(Stored dataset items)
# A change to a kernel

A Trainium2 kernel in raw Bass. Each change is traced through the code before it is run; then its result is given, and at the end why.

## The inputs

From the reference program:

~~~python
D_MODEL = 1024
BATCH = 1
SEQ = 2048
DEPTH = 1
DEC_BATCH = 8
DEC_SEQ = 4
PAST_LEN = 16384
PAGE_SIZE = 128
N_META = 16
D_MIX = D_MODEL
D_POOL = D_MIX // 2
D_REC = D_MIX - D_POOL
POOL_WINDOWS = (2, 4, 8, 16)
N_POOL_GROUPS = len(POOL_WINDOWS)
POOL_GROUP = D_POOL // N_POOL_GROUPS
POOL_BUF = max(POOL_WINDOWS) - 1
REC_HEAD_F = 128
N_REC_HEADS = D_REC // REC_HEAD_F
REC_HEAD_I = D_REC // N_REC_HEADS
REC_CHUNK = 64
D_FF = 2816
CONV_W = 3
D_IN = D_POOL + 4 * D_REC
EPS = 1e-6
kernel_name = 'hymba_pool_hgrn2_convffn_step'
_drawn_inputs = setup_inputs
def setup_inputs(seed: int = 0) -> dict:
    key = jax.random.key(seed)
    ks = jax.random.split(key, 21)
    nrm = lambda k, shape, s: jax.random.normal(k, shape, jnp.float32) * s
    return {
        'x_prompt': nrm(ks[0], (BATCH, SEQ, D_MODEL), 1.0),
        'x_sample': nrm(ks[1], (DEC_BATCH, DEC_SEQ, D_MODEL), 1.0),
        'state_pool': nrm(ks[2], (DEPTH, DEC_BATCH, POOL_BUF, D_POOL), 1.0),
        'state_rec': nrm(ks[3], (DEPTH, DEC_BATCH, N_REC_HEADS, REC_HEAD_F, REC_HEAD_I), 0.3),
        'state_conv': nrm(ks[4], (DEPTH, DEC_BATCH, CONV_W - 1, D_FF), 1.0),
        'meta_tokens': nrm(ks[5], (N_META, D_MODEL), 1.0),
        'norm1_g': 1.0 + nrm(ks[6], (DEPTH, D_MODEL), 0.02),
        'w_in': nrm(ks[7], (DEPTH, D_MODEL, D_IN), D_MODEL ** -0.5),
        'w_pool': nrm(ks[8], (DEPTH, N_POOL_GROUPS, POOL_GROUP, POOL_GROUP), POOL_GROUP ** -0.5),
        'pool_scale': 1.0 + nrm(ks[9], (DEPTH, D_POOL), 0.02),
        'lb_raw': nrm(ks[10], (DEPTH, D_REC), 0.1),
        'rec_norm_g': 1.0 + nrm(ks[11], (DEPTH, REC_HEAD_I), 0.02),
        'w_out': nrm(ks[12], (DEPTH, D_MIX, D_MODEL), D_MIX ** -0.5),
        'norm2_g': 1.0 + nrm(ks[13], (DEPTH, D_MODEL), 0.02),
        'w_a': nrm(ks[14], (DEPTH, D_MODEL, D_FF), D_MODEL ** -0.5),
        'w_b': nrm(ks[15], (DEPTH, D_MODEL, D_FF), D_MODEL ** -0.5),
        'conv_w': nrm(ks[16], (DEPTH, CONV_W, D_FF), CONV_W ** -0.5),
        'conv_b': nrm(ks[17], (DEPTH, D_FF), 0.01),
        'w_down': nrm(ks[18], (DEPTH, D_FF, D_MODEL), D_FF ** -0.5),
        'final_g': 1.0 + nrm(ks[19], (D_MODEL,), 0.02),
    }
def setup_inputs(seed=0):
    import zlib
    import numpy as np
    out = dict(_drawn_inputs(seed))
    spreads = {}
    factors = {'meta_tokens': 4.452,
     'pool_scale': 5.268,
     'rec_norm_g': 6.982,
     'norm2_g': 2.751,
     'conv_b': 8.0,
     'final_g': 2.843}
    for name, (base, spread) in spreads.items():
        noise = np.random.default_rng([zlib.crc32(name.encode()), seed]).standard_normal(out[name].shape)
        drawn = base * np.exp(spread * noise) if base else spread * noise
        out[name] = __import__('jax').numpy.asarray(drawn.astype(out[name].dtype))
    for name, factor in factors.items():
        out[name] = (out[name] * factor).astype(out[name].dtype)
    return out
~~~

### Directions for this task
Starting from the line that contains "out = dict(_drawn_inputs(seed))", reproduce each line of the data exactly through the last one.

### Response
    out = dict(_drawn_inputs(seed))
    spreads = {}
    factors = {'meta_tokens': 4.452,
     'pool_scale': 5.268,
     'rec_norm_g': 6.982,
     'norm2_g': 2.751,
     'conv_b': 8.0,
     'final_g': 2.843}
    for name, (base, spread) in spreads.items():
        noise = np.random.default_rng([zlib.crc32(name.encode()), seed]).standard_normal(out[name].shape)
        drawn = base * np.exp(spread * noise) if base else spread * noise
        out[name] = __import__('jax').numpy.asarray(drawn.astype(out[name].dtype))
    for name, factor in factors.items():
        out[name] = (out[name] * factor).astype(out[name].dtype)
    return out
~~~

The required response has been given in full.